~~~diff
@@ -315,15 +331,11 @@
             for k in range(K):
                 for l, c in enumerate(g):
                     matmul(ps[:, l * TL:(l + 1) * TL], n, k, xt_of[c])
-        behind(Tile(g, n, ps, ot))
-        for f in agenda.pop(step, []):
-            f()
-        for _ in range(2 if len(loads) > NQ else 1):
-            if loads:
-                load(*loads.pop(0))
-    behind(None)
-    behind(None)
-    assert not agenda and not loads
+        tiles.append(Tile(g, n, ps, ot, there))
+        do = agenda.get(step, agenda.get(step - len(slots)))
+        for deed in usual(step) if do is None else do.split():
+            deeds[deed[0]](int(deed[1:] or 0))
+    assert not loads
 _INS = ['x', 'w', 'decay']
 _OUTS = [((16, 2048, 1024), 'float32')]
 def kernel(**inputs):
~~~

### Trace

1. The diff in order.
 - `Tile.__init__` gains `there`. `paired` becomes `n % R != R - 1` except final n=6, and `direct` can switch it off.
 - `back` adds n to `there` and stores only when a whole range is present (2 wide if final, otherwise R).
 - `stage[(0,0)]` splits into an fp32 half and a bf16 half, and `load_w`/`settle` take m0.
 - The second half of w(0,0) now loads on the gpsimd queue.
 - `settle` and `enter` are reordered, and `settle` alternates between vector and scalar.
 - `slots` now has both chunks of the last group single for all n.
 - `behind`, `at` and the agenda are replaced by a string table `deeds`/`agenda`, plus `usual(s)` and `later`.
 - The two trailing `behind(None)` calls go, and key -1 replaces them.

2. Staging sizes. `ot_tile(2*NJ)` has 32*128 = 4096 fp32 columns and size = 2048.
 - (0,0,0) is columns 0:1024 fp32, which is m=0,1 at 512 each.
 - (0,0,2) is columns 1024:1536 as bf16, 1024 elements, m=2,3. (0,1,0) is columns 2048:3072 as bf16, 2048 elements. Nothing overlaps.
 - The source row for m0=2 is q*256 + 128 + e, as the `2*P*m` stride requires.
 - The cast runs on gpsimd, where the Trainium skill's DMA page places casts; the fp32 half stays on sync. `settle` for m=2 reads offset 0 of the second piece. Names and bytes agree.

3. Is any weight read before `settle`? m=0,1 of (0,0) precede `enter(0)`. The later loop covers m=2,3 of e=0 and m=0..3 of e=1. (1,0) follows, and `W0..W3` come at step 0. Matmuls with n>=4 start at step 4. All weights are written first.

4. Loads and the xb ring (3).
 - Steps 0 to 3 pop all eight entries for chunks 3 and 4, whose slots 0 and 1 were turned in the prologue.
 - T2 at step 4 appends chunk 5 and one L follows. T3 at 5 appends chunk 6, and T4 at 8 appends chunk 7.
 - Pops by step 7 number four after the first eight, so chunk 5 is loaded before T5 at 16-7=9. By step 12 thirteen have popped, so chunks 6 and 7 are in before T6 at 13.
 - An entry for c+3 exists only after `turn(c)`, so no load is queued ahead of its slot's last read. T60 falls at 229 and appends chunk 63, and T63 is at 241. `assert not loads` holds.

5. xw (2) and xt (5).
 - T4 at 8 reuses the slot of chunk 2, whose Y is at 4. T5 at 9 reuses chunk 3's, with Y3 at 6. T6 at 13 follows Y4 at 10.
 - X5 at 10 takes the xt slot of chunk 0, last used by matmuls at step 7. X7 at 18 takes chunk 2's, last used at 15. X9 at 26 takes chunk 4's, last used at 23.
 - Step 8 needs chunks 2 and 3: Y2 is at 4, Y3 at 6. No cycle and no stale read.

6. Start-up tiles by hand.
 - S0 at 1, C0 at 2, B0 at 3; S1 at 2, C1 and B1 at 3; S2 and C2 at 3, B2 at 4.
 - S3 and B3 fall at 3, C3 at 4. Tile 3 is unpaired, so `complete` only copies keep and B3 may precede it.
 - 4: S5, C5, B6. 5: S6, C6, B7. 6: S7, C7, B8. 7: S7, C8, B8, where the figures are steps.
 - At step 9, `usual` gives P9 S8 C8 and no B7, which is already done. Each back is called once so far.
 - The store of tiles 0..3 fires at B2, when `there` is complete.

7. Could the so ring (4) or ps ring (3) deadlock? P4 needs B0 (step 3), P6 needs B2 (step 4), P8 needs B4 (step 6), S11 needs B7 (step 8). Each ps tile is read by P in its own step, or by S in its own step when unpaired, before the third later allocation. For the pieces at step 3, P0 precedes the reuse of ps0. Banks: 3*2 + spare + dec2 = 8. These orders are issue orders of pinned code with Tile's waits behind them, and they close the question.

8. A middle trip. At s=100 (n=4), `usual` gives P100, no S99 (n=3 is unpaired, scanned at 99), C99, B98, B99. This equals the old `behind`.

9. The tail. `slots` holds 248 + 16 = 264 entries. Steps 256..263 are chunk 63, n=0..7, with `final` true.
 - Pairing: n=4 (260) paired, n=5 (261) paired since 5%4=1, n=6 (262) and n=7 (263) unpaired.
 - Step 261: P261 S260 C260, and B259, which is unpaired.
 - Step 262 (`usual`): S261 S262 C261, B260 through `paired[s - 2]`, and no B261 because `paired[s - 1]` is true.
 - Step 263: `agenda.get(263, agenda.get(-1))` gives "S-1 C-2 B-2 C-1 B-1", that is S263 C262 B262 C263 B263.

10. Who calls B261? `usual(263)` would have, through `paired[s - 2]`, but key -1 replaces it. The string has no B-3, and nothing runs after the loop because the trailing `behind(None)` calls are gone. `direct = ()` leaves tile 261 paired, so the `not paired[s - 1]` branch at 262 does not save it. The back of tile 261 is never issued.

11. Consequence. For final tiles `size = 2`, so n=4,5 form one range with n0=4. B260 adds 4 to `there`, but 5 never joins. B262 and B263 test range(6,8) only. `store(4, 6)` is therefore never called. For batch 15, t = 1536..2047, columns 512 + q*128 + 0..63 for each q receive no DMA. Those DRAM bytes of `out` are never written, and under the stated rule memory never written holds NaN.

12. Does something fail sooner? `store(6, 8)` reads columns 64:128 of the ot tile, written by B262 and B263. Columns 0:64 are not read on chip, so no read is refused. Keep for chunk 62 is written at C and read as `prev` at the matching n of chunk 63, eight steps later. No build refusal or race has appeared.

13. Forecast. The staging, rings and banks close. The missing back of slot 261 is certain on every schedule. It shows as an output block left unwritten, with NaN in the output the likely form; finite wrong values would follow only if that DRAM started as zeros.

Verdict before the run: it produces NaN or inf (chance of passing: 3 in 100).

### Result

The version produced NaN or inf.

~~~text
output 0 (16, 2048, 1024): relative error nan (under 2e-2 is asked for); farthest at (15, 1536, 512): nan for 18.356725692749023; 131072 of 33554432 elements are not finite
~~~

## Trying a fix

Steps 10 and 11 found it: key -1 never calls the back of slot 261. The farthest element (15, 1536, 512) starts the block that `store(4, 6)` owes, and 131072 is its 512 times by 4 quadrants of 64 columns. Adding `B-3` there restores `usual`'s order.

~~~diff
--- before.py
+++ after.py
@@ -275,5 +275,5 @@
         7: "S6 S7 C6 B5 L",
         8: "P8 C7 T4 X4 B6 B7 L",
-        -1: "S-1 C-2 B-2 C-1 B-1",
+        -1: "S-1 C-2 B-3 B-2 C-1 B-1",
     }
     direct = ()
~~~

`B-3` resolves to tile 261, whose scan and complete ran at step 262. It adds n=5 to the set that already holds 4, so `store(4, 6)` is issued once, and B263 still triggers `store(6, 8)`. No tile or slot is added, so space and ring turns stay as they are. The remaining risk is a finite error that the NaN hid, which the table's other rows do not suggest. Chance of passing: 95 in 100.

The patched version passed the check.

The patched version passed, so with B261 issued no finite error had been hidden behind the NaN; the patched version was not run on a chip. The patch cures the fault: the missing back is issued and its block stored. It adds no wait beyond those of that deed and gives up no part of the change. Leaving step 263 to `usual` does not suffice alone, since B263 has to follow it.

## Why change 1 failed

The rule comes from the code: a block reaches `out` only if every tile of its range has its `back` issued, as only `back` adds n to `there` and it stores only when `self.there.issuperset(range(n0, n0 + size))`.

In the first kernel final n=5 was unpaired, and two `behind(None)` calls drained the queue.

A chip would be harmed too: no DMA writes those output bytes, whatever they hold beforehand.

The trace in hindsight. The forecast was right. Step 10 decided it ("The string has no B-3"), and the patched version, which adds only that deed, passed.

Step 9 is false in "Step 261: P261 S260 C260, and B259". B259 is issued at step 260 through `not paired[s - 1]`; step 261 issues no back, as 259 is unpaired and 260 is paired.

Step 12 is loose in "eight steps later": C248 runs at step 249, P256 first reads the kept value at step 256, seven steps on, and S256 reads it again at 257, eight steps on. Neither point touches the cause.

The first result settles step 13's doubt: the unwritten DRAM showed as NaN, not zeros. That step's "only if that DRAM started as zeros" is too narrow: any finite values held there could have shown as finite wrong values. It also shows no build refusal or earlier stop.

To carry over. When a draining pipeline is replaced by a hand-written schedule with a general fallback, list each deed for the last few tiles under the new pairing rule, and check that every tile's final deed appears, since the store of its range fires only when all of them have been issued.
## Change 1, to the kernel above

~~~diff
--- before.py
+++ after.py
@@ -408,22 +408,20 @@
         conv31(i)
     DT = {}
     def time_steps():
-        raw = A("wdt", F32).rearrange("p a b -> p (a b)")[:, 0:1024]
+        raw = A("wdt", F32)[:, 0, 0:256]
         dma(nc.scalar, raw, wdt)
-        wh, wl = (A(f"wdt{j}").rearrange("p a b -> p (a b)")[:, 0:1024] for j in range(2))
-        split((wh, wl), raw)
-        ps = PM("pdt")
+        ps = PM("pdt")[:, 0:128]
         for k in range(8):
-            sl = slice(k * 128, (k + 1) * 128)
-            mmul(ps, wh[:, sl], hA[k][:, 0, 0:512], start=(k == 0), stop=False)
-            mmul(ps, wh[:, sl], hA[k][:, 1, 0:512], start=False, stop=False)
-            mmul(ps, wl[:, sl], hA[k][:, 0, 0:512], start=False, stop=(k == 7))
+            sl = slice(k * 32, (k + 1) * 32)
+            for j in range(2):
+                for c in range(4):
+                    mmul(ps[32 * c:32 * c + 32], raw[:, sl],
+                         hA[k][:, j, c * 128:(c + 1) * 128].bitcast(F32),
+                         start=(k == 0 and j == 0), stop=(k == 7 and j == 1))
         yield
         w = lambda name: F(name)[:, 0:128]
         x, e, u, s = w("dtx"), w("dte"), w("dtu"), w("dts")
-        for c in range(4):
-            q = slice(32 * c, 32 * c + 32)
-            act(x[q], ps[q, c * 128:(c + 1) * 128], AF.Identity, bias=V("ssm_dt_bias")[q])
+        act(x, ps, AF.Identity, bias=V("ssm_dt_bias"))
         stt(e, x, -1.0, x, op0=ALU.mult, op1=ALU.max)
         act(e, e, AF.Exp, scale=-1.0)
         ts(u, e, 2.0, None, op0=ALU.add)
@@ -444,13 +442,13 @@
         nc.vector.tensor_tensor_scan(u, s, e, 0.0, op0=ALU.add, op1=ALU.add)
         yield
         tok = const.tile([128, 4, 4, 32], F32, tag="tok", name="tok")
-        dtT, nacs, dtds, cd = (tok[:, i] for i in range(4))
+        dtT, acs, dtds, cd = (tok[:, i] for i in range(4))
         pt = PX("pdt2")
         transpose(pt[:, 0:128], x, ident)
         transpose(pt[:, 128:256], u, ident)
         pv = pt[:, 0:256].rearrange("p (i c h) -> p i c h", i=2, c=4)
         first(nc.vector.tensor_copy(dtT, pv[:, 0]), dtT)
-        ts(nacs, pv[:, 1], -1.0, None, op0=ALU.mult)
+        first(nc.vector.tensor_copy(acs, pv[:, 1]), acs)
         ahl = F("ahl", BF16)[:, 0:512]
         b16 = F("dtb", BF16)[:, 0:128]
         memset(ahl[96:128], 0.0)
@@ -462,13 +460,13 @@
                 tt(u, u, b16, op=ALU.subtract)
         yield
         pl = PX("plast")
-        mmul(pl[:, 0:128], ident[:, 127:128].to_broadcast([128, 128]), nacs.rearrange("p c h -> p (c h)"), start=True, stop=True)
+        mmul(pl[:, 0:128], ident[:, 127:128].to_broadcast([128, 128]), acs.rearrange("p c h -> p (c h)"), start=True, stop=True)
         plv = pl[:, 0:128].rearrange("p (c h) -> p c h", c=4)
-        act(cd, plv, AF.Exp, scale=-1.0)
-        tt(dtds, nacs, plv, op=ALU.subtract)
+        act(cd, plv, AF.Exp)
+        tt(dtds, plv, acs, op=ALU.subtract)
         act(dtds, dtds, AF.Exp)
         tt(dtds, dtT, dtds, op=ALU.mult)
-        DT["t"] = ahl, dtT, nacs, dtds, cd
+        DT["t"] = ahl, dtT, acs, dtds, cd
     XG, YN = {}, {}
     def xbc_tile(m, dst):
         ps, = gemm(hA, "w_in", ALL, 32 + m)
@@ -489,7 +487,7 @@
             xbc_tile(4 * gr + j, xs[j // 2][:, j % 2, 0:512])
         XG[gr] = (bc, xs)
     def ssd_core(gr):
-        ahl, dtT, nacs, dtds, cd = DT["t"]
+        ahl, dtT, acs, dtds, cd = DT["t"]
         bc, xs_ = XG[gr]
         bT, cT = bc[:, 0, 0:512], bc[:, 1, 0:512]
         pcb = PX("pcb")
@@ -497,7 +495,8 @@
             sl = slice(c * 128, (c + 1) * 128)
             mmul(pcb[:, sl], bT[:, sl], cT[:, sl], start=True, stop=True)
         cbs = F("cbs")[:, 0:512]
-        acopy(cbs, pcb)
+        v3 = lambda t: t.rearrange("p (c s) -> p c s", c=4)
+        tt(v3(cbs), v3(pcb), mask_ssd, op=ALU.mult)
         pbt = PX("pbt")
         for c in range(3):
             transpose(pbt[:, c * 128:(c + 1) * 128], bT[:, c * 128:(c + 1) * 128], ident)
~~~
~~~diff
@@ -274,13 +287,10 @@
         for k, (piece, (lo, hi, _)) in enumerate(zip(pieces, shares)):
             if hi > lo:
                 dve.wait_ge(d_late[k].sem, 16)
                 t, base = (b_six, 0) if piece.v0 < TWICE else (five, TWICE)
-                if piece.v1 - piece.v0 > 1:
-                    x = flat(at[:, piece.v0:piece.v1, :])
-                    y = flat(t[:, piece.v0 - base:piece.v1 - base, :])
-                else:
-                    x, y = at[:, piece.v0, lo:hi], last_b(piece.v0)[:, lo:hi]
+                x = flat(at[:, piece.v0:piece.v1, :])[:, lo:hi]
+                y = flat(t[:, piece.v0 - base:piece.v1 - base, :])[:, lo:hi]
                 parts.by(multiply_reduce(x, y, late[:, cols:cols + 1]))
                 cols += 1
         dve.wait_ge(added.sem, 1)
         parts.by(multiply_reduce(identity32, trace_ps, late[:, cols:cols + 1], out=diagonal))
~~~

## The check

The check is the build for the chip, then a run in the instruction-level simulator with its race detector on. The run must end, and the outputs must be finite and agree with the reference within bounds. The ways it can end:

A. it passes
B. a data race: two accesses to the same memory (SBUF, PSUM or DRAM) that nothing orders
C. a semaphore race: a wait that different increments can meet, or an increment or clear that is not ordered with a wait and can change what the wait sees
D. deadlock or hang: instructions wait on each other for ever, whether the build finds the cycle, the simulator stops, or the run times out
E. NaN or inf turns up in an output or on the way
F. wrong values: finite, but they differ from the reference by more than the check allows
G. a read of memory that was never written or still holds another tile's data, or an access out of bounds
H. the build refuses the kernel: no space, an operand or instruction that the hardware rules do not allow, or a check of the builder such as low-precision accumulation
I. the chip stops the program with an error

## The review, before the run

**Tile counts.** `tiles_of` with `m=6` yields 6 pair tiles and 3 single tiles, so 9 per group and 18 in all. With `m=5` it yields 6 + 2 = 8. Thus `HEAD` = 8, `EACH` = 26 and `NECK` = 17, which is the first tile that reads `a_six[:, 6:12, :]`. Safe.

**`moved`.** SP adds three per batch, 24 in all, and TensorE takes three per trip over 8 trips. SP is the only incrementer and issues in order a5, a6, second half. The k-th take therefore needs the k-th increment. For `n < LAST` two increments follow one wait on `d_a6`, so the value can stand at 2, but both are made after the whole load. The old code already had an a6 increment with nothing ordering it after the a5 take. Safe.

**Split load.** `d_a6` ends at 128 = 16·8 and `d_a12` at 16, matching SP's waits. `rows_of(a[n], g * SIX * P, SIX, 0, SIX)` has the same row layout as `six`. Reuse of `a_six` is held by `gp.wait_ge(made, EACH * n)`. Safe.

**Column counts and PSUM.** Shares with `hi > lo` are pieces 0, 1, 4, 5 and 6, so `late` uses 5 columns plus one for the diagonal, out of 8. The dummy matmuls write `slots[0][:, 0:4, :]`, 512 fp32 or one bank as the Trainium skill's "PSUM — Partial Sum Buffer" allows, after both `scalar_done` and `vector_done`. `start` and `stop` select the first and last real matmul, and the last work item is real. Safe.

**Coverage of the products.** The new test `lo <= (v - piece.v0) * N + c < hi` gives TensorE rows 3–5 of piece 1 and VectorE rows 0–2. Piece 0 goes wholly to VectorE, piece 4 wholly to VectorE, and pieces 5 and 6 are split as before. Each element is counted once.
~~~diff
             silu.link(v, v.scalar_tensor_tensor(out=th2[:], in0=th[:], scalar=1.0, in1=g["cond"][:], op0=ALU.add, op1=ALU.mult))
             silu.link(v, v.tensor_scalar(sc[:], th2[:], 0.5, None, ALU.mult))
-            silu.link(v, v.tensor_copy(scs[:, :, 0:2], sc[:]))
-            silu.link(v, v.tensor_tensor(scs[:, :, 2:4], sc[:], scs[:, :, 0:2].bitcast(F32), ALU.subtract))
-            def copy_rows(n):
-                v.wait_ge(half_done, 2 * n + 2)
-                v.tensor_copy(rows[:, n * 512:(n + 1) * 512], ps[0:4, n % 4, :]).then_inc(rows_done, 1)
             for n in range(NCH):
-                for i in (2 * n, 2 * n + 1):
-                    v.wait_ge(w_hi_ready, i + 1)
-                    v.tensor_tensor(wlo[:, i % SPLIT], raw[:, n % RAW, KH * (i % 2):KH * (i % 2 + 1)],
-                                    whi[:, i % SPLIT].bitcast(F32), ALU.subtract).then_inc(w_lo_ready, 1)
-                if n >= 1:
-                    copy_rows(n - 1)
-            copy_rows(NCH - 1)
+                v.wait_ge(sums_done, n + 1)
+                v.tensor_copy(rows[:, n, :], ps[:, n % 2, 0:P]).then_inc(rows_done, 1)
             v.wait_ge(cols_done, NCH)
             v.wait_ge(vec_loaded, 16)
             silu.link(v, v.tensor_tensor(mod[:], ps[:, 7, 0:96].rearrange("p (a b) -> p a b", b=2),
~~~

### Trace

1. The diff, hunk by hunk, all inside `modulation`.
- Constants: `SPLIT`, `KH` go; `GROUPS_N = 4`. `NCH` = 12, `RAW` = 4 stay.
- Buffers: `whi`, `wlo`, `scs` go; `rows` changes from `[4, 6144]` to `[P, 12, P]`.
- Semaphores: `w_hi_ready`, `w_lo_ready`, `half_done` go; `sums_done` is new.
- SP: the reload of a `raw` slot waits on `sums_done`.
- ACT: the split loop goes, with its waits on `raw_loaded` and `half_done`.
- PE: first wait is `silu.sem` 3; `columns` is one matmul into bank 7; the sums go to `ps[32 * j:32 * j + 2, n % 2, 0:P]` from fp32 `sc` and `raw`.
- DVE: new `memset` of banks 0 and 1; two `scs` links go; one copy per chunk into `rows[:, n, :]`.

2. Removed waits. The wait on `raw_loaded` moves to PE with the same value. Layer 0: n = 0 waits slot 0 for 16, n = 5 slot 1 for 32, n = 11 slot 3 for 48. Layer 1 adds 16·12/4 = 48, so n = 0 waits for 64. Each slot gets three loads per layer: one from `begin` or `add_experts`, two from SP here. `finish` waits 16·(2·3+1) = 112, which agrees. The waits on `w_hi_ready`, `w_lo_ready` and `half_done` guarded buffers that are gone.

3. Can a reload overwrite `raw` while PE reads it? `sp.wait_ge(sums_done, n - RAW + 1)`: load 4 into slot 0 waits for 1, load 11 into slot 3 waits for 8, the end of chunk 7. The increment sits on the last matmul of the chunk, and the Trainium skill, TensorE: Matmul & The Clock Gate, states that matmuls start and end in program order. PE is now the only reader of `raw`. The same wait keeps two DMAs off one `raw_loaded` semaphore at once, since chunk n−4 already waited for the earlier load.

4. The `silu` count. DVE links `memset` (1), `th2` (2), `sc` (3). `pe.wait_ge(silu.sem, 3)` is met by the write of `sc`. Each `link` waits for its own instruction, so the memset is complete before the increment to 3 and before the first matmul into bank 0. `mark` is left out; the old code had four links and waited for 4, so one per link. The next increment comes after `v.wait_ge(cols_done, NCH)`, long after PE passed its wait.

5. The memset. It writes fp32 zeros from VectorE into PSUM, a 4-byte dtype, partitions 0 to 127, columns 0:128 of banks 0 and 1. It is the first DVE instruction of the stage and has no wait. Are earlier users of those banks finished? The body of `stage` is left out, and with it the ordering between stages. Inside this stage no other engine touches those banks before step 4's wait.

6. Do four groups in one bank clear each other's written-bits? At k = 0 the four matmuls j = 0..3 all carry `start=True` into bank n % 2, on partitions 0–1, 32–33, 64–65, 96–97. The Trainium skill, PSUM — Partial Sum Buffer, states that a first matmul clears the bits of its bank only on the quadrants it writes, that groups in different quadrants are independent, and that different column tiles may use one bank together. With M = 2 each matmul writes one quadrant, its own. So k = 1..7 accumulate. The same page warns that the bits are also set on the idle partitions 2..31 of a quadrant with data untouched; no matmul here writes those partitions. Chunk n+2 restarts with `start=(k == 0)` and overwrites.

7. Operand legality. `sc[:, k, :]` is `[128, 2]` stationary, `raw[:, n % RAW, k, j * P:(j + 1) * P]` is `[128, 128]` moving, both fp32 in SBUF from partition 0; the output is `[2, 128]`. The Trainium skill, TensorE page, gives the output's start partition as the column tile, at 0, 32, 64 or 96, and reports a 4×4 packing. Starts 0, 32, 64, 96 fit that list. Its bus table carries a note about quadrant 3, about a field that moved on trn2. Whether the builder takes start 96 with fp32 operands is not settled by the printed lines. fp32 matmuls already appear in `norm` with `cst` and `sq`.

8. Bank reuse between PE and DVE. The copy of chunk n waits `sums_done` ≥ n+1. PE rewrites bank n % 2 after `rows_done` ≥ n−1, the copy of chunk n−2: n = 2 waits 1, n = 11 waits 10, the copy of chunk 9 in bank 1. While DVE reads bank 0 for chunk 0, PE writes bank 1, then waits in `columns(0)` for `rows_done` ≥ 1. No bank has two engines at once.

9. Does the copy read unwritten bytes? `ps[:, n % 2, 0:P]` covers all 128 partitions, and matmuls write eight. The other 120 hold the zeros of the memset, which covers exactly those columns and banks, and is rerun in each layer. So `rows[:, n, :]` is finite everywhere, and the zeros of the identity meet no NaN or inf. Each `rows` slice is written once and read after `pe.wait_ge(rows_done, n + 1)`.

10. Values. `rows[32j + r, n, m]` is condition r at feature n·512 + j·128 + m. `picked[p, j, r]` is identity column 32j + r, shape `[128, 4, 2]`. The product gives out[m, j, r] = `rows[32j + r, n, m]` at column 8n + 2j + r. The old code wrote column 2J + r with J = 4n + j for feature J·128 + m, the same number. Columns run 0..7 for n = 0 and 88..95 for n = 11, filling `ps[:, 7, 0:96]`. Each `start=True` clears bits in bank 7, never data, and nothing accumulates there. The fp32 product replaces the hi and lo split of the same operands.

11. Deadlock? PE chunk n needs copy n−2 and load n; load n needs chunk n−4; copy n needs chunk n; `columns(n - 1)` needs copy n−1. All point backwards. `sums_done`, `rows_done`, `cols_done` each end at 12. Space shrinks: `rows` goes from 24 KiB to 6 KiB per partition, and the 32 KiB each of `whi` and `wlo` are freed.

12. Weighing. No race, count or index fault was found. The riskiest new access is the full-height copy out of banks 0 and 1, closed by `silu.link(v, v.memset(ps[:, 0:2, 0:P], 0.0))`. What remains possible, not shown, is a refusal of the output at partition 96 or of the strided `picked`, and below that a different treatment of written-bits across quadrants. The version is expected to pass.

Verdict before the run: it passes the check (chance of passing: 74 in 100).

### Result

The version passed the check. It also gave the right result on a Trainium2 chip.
· · · ·
YOUR INSTRUCTIONS — Set down precisely the lines above between the line holding "- PE: first" and the line holding "links go; one", inclusive, and nothing beyond them.

RESPONSE BELOW —
- PE: first wait is `silu.sem` 3; `columns` is one matmul into bank 7; the sums go to `ps[32 * j:32 * j + 2, n % 2, 0:P]` from fp32 `sc` and `raw`.
- DVE: new `memset` of banks 0 and 1; two `scs` links go; one copy per chunk into `rows[:, n, :]`.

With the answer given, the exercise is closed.